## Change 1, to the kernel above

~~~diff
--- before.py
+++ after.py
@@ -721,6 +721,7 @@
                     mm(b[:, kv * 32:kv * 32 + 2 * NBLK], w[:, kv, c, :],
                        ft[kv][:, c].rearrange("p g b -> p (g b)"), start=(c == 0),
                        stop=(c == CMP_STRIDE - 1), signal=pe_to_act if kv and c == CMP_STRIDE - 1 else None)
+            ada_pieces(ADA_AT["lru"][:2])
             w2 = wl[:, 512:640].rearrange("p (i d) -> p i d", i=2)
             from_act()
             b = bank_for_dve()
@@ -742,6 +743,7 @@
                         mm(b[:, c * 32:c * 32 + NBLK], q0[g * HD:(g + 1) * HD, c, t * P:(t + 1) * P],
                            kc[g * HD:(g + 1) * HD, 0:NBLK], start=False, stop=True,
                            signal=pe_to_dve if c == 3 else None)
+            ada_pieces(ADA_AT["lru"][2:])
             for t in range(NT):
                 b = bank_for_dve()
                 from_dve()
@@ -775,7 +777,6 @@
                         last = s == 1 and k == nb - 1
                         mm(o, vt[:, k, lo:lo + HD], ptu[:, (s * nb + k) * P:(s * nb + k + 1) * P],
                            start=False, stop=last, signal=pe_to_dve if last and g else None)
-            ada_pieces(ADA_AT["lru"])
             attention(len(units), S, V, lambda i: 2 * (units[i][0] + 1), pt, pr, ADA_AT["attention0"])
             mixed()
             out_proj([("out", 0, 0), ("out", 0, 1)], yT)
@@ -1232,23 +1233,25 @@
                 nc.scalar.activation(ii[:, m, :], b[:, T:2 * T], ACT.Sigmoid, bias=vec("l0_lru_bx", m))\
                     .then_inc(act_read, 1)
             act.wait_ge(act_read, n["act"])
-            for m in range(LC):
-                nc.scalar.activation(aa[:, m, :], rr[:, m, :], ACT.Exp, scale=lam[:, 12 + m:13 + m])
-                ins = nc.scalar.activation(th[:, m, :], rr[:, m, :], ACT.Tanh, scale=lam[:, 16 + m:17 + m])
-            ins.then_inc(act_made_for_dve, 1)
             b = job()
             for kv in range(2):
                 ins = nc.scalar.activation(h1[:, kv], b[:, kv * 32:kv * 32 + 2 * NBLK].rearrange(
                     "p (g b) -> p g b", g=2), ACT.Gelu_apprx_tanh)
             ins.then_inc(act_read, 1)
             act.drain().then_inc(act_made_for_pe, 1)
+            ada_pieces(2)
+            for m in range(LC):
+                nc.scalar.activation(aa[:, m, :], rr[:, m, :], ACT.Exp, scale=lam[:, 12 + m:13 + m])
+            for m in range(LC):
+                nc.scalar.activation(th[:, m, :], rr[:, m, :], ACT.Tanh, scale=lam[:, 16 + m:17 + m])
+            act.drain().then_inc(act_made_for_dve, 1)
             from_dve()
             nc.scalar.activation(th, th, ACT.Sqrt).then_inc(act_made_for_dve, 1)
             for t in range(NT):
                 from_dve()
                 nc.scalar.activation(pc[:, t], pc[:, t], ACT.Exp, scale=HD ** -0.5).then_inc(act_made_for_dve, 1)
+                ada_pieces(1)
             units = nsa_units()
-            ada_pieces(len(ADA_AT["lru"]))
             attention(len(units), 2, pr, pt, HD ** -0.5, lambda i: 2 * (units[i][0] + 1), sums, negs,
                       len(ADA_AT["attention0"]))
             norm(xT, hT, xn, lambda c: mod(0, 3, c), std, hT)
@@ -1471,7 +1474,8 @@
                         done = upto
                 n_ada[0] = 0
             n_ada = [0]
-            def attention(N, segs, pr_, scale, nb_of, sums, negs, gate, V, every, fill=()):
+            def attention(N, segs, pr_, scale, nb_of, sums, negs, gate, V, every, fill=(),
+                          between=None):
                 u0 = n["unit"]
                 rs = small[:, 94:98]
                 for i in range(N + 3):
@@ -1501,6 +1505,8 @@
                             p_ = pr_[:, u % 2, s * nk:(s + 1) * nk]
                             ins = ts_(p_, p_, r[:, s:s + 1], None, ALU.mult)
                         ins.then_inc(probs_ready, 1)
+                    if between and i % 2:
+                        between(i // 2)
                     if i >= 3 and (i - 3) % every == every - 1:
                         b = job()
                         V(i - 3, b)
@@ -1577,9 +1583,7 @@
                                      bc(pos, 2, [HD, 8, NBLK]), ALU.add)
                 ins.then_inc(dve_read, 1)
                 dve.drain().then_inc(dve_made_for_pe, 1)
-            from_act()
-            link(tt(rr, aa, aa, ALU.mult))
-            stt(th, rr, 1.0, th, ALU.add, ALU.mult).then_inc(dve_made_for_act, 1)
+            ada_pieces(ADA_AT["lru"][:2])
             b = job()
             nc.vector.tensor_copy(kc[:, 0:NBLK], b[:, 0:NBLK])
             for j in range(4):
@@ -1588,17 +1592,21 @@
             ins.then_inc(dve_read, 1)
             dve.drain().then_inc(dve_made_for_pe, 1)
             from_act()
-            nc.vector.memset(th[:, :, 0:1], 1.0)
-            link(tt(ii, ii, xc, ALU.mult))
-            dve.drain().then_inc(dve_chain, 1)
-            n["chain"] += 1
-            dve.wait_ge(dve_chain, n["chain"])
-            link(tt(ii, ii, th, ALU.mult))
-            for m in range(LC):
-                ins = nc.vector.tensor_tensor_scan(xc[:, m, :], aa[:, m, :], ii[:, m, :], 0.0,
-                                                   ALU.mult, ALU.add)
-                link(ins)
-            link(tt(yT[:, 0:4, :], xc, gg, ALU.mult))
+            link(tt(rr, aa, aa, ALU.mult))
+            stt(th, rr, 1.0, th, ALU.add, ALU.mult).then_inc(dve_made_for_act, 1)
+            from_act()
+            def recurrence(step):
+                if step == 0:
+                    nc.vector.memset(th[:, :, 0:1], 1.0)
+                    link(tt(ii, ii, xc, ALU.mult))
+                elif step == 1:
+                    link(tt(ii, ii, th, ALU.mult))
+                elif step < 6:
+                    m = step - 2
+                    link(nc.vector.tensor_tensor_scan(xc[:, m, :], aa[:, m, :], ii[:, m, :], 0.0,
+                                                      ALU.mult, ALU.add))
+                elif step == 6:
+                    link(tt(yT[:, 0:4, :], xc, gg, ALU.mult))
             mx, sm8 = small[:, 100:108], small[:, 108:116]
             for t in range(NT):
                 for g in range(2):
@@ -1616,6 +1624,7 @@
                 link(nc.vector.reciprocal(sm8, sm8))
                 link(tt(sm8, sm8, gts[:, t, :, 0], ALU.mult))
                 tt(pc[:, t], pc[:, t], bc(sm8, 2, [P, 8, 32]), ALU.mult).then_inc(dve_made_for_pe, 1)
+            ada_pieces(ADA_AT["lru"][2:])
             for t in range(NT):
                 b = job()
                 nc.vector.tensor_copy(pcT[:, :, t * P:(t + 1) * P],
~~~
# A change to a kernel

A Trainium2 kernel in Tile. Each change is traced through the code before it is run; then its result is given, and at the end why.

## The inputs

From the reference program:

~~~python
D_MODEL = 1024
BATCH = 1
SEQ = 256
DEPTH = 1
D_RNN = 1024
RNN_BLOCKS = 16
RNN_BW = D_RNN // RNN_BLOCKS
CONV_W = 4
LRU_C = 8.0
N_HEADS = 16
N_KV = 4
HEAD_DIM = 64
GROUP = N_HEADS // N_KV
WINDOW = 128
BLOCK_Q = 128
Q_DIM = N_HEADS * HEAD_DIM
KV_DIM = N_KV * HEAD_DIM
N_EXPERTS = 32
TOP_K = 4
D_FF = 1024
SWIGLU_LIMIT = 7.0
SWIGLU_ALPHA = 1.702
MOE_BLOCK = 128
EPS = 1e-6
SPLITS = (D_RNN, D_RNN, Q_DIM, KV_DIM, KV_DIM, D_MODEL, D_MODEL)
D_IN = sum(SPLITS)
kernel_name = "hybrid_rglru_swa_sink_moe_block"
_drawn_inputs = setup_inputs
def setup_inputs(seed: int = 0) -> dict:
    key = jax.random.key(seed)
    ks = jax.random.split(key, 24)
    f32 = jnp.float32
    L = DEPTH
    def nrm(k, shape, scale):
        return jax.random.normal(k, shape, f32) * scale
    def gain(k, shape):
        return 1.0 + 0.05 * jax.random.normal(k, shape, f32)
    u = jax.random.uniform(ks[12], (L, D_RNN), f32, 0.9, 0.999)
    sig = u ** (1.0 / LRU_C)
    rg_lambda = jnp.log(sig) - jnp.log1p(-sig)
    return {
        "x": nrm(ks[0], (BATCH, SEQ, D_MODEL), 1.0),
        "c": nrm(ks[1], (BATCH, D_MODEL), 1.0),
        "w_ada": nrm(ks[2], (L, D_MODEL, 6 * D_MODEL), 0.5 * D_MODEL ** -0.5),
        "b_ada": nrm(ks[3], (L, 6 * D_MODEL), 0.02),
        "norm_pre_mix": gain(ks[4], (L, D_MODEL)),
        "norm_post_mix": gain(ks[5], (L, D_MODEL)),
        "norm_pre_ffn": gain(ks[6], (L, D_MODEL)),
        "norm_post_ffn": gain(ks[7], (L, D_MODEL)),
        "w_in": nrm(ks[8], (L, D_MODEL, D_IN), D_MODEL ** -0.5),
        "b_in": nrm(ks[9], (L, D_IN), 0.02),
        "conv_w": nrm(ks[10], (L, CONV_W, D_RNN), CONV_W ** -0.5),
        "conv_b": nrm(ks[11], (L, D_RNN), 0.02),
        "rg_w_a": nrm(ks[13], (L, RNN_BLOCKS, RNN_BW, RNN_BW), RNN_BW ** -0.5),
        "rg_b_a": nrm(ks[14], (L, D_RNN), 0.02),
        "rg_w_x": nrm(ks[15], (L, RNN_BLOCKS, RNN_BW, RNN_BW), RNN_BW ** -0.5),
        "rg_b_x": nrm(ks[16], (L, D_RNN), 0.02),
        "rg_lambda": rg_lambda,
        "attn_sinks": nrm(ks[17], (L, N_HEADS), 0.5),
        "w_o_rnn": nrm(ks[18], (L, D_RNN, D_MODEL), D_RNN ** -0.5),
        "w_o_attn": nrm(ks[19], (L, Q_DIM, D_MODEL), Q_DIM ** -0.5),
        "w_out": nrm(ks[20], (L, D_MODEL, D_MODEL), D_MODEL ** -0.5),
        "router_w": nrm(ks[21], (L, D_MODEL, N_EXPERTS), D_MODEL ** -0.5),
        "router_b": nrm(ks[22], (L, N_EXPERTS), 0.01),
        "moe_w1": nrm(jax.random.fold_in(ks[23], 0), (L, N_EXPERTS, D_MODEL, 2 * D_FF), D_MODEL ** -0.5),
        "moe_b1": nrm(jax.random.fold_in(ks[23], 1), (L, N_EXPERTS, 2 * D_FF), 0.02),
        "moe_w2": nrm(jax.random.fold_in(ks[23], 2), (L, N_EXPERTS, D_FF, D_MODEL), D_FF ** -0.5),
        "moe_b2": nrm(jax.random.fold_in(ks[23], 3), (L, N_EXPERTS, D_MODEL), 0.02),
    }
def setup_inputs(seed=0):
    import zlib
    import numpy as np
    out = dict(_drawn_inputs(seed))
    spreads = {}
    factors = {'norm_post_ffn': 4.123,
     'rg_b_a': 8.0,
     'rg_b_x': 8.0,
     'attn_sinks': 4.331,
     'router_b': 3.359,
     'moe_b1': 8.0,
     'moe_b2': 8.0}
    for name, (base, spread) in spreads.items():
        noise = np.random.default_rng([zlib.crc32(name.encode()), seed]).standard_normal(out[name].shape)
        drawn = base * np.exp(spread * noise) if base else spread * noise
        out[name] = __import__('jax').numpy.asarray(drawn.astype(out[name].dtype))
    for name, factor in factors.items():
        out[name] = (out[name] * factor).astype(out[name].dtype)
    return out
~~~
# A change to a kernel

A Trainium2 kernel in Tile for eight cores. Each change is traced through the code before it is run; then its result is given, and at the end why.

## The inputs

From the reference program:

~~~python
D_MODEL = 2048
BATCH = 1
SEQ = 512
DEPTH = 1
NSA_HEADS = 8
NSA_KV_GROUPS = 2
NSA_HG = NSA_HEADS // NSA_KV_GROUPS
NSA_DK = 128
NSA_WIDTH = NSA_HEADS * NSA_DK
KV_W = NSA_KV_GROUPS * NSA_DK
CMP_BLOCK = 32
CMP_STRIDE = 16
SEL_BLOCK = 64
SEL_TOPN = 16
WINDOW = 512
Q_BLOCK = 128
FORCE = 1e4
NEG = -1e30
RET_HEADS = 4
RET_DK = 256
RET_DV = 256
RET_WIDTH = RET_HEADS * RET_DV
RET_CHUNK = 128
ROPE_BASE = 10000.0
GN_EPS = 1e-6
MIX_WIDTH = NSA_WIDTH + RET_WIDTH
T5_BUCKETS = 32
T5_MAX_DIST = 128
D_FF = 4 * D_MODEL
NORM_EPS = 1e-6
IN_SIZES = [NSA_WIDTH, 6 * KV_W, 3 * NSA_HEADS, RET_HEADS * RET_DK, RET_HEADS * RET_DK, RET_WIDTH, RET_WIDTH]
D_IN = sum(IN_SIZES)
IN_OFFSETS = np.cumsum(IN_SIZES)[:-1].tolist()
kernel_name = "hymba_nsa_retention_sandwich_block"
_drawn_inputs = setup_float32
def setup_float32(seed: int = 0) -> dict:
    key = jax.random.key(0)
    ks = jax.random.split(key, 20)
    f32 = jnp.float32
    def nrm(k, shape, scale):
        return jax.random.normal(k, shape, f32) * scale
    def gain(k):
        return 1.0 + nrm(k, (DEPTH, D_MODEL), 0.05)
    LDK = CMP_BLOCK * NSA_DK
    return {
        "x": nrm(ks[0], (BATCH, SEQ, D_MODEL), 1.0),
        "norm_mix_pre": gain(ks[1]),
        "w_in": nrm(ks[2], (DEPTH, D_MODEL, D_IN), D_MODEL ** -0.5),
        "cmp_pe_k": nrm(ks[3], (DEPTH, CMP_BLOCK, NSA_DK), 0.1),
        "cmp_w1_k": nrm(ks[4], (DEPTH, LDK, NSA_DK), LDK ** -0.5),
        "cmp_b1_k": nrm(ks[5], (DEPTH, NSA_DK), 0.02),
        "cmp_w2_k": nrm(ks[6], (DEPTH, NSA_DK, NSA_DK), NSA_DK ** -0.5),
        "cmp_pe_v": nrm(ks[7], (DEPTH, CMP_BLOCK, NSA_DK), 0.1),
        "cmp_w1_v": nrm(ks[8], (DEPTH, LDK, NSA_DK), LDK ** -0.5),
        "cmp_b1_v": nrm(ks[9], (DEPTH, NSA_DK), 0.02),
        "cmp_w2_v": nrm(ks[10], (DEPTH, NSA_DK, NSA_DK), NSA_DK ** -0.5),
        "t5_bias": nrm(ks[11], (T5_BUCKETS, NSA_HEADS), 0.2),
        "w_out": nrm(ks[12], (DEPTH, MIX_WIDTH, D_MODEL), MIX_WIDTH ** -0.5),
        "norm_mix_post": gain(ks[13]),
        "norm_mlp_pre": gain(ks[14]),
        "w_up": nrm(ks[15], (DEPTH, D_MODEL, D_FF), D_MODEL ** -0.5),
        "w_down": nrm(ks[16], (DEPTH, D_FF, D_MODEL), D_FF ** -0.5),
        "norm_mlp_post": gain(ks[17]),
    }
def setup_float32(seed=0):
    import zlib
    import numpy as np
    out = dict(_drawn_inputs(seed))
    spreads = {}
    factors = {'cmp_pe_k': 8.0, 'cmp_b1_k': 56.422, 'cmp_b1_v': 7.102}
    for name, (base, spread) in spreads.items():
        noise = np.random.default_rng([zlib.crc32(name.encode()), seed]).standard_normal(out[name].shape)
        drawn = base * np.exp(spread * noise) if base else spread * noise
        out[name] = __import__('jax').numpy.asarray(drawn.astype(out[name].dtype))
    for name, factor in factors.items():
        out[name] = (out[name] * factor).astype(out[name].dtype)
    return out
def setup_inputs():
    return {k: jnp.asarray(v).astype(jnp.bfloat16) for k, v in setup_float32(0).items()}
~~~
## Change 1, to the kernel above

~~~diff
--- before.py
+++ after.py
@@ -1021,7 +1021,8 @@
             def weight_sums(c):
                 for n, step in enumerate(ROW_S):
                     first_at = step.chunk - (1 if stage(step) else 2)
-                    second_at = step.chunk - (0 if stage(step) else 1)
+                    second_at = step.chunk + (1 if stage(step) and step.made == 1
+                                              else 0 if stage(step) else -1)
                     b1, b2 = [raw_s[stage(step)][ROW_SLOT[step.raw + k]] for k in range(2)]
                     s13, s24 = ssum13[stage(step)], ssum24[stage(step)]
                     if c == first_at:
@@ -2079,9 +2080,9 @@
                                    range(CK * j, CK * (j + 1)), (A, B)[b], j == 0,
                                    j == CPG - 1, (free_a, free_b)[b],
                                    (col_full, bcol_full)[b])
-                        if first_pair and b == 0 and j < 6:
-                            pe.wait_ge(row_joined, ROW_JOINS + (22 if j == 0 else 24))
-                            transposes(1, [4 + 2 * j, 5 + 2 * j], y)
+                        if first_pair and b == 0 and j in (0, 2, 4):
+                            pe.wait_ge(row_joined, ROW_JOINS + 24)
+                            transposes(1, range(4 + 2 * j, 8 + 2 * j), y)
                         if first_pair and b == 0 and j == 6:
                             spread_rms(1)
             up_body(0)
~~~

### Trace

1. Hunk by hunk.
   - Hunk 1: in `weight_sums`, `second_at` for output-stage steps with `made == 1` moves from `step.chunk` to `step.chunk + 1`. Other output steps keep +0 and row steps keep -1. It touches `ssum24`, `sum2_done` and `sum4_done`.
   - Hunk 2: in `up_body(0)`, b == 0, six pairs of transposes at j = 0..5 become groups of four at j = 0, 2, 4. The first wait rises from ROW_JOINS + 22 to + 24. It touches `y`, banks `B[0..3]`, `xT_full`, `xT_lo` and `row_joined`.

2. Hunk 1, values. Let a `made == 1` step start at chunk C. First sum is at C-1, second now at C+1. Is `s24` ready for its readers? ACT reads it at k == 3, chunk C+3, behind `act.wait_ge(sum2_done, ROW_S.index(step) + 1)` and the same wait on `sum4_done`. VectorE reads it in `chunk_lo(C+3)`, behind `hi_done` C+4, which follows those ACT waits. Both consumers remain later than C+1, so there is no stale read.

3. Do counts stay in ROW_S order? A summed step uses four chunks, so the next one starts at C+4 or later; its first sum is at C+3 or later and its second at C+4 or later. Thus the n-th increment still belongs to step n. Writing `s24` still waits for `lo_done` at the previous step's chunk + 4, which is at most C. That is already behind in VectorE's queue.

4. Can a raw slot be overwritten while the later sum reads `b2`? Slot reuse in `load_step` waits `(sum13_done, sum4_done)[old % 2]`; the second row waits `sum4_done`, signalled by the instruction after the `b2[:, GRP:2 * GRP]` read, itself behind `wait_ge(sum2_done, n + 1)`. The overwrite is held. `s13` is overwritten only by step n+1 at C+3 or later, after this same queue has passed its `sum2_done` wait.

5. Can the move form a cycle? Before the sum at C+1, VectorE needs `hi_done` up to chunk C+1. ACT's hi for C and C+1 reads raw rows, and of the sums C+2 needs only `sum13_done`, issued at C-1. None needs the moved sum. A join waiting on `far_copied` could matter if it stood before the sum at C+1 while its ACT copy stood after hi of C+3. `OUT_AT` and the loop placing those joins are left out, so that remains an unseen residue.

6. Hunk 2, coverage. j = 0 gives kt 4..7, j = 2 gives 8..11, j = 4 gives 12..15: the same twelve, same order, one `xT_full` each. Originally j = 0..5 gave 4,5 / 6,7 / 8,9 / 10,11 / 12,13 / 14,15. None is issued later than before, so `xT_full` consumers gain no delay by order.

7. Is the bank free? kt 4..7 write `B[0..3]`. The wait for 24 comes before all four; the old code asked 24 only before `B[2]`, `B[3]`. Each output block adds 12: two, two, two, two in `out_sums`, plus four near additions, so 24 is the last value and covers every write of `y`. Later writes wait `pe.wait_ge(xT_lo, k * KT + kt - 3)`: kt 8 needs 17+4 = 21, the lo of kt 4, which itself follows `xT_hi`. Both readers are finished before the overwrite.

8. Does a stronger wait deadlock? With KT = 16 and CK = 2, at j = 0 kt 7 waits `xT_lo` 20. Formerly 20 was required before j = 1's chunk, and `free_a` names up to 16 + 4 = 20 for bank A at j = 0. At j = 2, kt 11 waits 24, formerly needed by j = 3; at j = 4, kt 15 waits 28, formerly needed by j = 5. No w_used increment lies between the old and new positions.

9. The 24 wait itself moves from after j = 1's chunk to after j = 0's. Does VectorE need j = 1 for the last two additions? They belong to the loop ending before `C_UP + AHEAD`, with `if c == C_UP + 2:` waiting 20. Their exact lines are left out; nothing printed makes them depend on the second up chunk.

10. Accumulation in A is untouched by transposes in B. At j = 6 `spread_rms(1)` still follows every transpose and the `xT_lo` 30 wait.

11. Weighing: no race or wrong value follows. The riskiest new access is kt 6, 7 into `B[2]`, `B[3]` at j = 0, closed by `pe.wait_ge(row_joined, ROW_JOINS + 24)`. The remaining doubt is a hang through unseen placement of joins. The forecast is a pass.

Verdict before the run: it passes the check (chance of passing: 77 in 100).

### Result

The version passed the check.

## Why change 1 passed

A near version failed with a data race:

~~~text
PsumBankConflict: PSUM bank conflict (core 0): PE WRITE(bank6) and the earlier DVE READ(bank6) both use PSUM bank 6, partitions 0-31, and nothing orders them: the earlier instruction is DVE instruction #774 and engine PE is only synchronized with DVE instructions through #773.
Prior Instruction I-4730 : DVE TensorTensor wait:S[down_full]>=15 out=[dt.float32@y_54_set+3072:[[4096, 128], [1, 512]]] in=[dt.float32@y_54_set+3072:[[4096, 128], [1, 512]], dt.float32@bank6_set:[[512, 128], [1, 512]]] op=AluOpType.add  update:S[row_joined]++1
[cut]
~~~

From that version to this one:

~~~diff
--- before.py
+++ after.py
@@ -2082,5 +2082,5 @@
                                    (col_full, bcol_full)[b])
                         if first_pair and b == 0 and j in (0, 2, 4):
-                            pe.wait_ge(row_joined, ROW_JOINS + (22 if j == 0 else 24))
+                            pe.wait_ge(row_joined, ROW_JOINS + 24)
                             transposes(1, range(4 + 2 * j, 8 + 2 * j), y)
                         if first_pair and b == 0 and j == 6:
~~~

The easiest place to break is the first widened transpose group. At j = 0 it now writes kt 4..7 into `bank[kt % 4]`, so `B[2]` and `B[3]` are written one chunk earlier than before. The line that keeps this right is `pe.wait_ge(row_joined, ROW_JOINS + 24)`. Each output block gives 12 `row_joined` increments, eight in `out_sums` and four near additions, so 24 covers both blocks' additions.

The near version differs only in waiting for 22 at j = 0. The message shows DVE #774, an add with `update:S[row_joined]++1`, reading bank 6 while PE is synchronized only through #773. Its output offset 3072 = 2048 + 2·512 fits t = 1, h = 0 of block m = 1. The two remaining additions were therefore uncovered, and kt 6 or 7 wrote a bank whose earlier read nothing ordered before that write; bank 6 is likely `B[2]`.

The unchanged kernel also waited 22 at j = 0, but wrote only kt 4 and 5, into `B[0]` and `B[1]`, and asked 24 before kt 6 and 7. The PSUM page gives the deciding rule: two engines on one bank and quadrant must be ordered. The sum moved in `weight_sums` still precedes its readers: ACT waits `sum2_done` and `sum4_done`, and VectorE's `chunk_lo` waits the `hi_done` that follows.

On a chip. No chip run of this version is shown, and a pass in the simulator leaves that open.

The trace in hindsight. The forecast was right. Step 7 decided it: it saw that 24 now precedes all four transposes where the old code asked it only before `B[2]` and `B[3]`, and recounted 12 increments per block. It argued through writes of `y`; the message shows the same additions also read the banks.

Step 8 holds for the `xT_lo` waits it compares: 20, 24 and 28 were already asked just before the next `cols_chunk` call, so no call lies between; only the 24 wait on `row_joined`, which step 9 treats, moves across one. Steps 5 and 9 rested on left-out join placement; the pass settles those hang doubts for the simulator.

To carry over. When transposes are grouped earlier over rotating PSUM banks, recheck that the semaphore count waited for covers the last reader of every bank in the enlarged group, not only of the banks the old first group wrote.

PROBLEM TO WORK ON: Lines that contain "needs" should be pulled from the entries above and reported.

SOLUTION FOR THIS EXERCISE:
5. Can the move form a cycle? Before the sum at C+1, VectorE needs `hi_done` up to chunk C+1. ACT's hi for C and C+1 reads raw rows, and of the sums C+2 needs only `sum13_done`, issued at C-1. None needs the moved sum. A join waiting on `far_copied` could matter if it stood before the sum at C+1 while its ACT copy stood after hi of C+3. `OUT_AT` and the loop placing those joins are left out, so that remains an unseen residue.
7. Is the bank free? kt 4..7 write `B[0..3]`. The wait for 24 comes before all four; the old code asked 24 only before `B[2]`, `B[3]`. Each output block adds 12: two, two, two, two in `out_sums`, plus four near additions, so 24 is the last value and covers every write of `y`. Later writes wait `pe.wait_ge(xT_lo, k * KT + kt - 3)`: kt 8 needs 17+4 = 21, the lo of kt 4, which itself follows `xT_hi`. Both readers are finished before the overwrite.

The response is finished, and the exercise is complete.